YOUR GOAL: Output every line of the data exactly as it appears.

DATASET ENTRIES START

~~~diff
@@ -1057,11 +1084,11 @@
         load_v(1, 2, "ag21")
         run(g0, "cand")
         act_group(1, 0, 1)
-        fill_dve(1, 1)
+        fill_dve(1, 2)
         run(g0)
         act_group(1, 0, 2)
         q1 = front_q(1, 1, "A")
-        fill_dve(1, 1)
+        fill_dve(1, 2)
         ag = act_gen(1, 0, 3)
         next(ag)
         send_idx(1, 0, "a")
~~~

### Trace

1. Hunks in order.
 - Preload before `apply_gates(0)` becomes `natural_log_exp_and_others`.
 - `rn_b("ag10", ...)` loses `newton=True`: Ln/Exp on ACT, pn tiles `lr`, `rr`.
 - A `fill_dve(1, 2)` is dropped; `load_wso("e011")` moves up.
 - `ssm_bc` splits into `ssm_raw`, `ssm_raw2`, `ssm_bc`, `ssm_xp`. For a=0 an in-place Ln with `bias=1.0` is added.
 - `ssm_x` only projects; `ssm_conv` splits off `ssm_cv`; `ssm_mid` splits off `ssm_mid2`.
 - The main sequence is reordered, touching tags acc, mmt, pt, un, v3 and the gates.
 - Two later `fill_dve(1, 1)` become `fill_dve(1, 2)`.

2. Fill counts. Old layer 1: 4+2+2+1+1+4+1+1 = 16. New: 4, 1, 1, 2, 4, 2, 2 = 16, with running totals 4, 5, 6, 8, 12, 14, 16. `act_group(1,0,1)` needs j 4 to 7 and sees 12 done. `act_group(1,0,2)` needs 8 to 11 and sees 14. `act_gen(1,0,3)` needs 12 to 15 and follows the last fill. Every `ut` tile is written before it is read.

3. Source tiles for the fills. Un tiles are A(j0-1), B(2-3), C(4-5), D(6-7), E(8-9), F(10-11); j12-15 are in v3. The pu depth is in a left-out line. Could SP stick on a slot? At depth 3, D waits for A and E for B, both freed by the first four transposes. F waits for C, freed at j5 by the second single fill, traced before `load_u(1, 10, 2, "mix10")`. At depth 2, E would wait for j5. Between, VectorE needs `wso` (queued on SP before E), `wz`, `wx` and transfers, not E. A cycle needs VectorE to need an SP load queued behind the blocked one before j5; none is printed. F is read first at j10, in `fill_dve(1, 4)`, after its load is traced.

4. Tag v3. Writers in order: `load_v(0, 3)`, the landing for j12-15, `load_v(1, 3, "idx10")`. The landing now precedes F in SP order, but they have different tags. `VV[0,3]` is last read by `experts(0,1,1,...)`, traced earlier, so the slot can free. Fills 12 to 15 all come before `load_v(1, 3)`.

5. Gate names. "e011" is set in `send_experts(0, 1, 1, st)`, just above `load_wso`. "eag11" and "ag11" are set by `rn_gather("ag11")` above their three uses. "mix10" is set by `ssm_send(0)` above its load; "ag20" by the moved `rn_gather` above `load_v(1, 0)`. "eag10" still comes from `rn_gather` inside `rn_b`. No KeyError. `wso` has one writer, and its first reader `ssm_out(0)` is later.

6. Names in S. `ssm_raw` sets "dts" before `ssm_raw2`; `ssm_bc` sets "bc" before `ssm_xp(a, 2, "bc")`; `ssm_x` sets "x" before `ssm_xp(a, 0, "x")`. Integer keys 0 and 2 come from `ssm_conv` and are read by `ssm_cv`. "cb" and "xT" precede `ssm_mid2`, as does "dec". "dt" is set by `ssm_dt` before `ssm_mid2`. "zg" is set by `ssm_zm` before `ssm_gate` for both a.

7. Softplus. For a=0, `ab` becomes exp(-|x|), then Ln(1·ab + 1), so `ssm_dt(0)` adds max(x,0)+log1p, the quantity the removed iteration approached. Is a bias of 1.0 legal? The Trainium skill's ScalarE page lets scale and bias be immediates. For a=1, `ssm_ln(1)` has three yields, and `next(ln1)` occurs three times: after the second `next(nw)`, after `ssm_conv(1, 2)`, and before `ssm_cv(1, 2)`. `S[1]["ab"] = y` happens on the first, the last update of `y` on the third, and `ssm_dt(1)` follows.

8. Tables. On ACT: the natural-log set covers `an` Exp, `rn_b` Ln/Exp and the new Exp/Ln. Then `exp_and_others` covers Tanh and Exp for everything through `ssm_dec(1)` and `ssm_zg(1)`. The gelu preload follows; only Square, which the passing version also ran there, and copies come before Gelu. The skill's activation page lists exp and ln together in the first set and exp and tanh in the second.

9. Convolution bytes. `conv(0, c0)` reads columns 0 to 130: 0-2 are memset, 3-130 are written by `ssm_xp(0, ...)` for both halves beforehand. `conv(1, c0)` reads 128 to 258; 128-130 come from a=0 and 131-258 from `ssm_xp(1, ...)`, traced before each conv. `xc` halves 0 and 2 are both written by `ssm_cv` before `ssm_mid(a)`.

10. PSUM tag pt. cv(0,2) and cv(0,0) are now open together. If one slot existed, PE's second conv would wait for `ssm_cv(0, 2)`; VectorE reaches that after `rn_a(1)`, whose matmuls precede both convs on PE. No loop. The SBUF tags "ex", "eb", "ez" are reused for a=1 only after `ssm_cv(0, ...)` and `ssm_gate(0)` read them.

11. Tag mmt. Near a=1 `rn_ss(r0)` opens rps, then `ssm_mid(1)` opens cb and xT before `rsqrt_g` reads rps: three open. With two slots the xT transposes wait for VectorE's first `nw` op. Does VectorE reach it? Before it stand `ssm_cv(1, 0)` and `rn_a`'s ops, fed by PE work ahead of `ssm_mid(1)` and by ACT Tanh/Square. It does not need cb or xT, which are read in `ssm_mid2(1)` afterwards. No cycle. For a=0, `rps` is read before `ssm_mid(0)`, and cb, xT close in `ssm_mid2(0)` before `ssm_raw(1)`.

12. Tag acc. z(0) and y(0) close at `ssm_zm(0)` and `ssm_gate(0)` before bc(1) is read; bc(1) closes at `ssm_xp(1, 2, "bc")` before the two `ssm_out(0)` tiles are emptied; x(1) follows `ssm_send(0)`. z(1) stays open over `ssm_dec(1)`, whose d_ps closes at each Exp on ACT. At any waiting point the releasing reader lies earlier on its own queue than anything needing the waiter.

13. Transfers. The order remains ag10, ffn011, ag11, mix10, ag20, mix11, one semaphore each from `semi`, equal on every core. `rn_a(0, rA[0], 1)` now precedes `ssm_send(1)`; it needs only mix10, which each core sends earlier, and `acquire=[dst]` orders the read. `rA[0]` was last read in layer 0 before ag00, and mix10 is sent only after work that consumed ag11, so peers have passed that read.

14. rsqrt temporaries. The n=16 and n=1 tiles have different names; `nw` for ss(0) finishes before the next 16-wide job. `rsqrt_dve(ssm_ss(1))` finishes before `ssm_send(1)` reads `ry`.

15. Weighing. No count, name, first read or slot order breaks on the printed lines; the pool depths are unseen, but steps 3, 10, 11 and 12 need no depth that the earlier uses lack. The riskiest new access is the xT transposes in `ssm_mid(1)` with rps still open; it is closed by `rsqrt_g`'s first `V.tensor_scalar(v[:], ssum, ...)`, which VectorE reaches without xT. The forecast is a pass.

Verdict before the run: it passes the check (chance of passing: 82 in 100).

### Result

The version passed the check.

DATASET ENTRIES END

RESPONSE AREA:
~~~diff
@@ -1057,11 +1084,11 @@
         load_v(1, 2, "ag21")
         run(g0, "cand")
         act_group(1, 0, 1)
-        fill_dve(1, 1)
+        fill_dve(1, 2)
         run(g0)
         act_group(1, 0, 2)
         q1 = front_q(1, 1, "A")
-        fill_dve(1, 1)
+        fill_dve(1, 2)
         ag = act_gen(1, 0, 3)
         next(ag)
         send_idx(1, 0, "a")
~~~

### Trace

1. Hunks in order.
 - Preload before `apply_gates(0)` becomes `natural_log_exp_and_others`.
 - `rn_b("ag10", ...)` loses `newton=True`: Ln/Exp on ACT, pn tiles `lr`, `rr`.
 - A `fill_dve(1, 2)` is dropped; `load_wso("e011")` moves up.
 - `ssm_bc` splits into `ssm_raw`, `ssm_raw2`, `ssm_bc`, `ssm_xp`. For a=0 an in-place Ln with `bias=1.0` is added.
 - `ssm_x` only projects; `ssm_conv` splits off `ssm_cv`; `ssm_mid` splits off `ssm_mid2`.
 - The main sequence is reordered, touching tags acc, mmt, pt, un, v3 and the gates.
 - Two later `fill_dve(1, 1)` become `fill_dve(1, 2)`.

2. Fill counts. Old layer 1: 4+2+2+1+1+4+1+1 = 16. New: 4, 1, 1, 2, 4, 2, 2 = 16, with running totals 4, 5, 6, 8, 12, 14, 16. `act_group(1,0,1)` needs j 4 to 7 and sees 12 done. `act_group(1,0,2)` needs 8 to 11 and sees 14. `act_gen(1,0,3)` needs 12 to 15 and follows the last fill. Every `ut` tile is written before it is read.

3. Source tiles for the fills. Un tiles are A(j0-1), B(2-3), C(4-5), D(6-7), E(8-9), F(10-11); j12-15 are in v3. The pu depth is in a left-out line. Could SP stick on a slot? At depth 3, D waits for A and E for B, both freed by the first four transposes. F waits for C, freed at j5 by the second single fill, traced before `load_u(1, 10, 2, "mix10")`. At depth 2, E would wait for j5. Between, VectorE needs `wso` (queued on SP before E), `wz`, `wx` and transfers, not E. A cycle needs VectorE to need an SP load queued behind the blocked one before j5; none is printed. F is read first at j10, in `fill_dve(1, 4)`, after its load is traced.

4. Tag v3. Writers in order: `load_v(0, 3)`, the landing for j12-15, `load_v(1, 3, "idx10")`. The landing now precedes F in SP order, but they have different tags. `VV[0,3]` is last read by `experts(0,1,1,...)`, traced earlier, so the slot can free. Fills 12 to 15 all come before `load_v(1, 3)`.

5. Gate names. "e011" is set in `send_experts(0, 1, 1, st)`, just above `load_wso`. "eag11" and "ag11" are set by `rn_gather("ag11")` above their three uses. "mix10" is set by `ssm_send(0)` above its load; "ag20" by the moved `rn_gather` above `load_v(1, 0)`. "eag10" still comes from `rn_gather` inside `rn_b`. No KeyError. `wso` has one writer, and its first reader `ssm_out(0)` is later.

6. Names in S. `ssm_raw` sets "dts" before `ssm_raw2`; `ssm_bc` sets "bc" before `ssm_xp(a, 2, "bc")`; `ssm_x` sets "x" before `ssm_xp(a, 0, "x")`. Integer keys 0 and 2 come from `ssm_conv` and are read by `ssm_cv`. "cb" and "xT" precede `ssm_mid2`, as does "dec". "dt" is set by `ssm_dt` before `ssm_mid2`. "zg" is set by `ssm_zm` before `ssm_gate` for both a.

7. Softplus. For a=0, `ab` becomes exp(-|x|), then Ln(1·ab + 1), so `ssm_dt(0)` adds max(x,0)+log1p, the quantity the removed iteration approached. Is a bias of 1.0 legal? The Trainium skill's ScalarE page lets scale and bias be immediates. For a=1, `ssm_ln(1)` has three yields, and `next(ln1)` occurs three times: after the second `next(nw)`, after `ssm_conv(1, 2)`, and before `ssm_cv(1, 2)`. `S[1]["ab"] = y` happens on the first, the last update of `y` on the third, and `ssm_dt(1)` follows.

8. Tables. On ACT: the natural-log set covers `an` Exp, `rn_b` Ln/Exp and the new Exp/Ln. Then `exp_and_others` covers Tanh and Exp for everything through `ssm_dec(1)` and `ssm_zg(1)`. The gelu preload follows; only Square, which the passing version also ran there, and copies come before Gelu. The skill's activation page lists exp and ln together in the first set and exp and tanh in the second.

9. Convolution bytes. `conv(0, c0)` reads columns 0 to 130: 0-2 are memset, 3-130 are written by `ssm_xp(0, ...)` for both halves beforehand. `conv(1, c0)` reads 128 to 258; 128-130 come from a=0 and 131-258 from `ssm_xp(1, ...)`, traced before each conv. `xc` halves 0 and 2 are both written by `ssm_cv` before `ssm_mid(a)`.

10. PSUM tag pt. cv(0,2) and cv(0,0) are now open together. If one slot existed, PE's second conv would wait for `ssm_cv(0, 2)`; VectorE reaches that after `rn_a(1)`, whose matmuls precede both convs on PE. No loop. The SBUF tags "ex", "eb", "ez" are reused for a=1 only after `ssm_cv(0, ...)` and `ssm_gate(0)` read them.

11. Tag mmt. Near a=1 `rn_ss(r0)` opens rps, then `ssm_mid(1)` opens cb and xT before `rsqrt_g` reads rps: three open. With two slots the xT transposes wait for VectorE's first `nw` op. Does VectorE reach it? Before it stand `ssm_cv(1, 0)` and `rn_a`'s ops, fed by PE work ahead of `ssm_mid(1)` and by ACT Tanh/Square. It does not need cb or xT, which are read in `ssm_mid2(1)` afterwards. No cycle. For a=0, `rps` is read before `ssm_mid(0)`, and cb, xT close in `ssm_mid2(0)` before `ssm_raw(1)`.

12. Tag acc. z(0) and y(0) close at `ssm_zm(0)` and `ssm_gate(0)` before bc(1) is read; bc(1) closes at `ssm_xp(1, 2, "bc")` before the two `ssm_out(0)` tiles are emptied; x(1) follows `ssm_send(0)`. z(1) stays open over `ssm_dec(1)`, whose d_ps closes at each Exp on ACT. At any waiting point the releasing reader lies earlier on its own queue than anything needing the waiter.

13. Transfers. The order remains ag10, ffn011, ag11, mix10, ag20, mix11, one semaphore each from `semi`, equal on every core. `rn_a(0, rA[0], 1)` now precedes `ssm_send(1)`; it needs only mix10, which each core sends earlier, and `acquire=[dst]` orders the read. `rA[0]` was last read in layer 0 before ag00, and mix10 is sent only after work that consumed ag11, so peers have passed that read.

14. rsqrt temporaries. The n=16 and n=1 tiles have different names; `nw` for ss(0) finishes before the next 16-wide job. `rsqrt_dve(ssm_ss(1))` finishes before `ssm_send(1)` reads `ry`.

15. Weighing. No count, name, first read or slot order breaks on the printed lines; the pool depths are unseen, but steps 3, 10, 11 and 12 need no depth that the earlier uses lack. The riskiest new access is the xT transposes in `ssm_mid(1)` with rps still open; it is closed by `rsqrt_g`'s first `V.tensor_scalar(v[:], ssum, ...)`, which VectorE reaches without xT. The forecast is a pass.

Verdict before the run: it passes the check (chance of passing: 82 in 100).

### Result

The version passed the check.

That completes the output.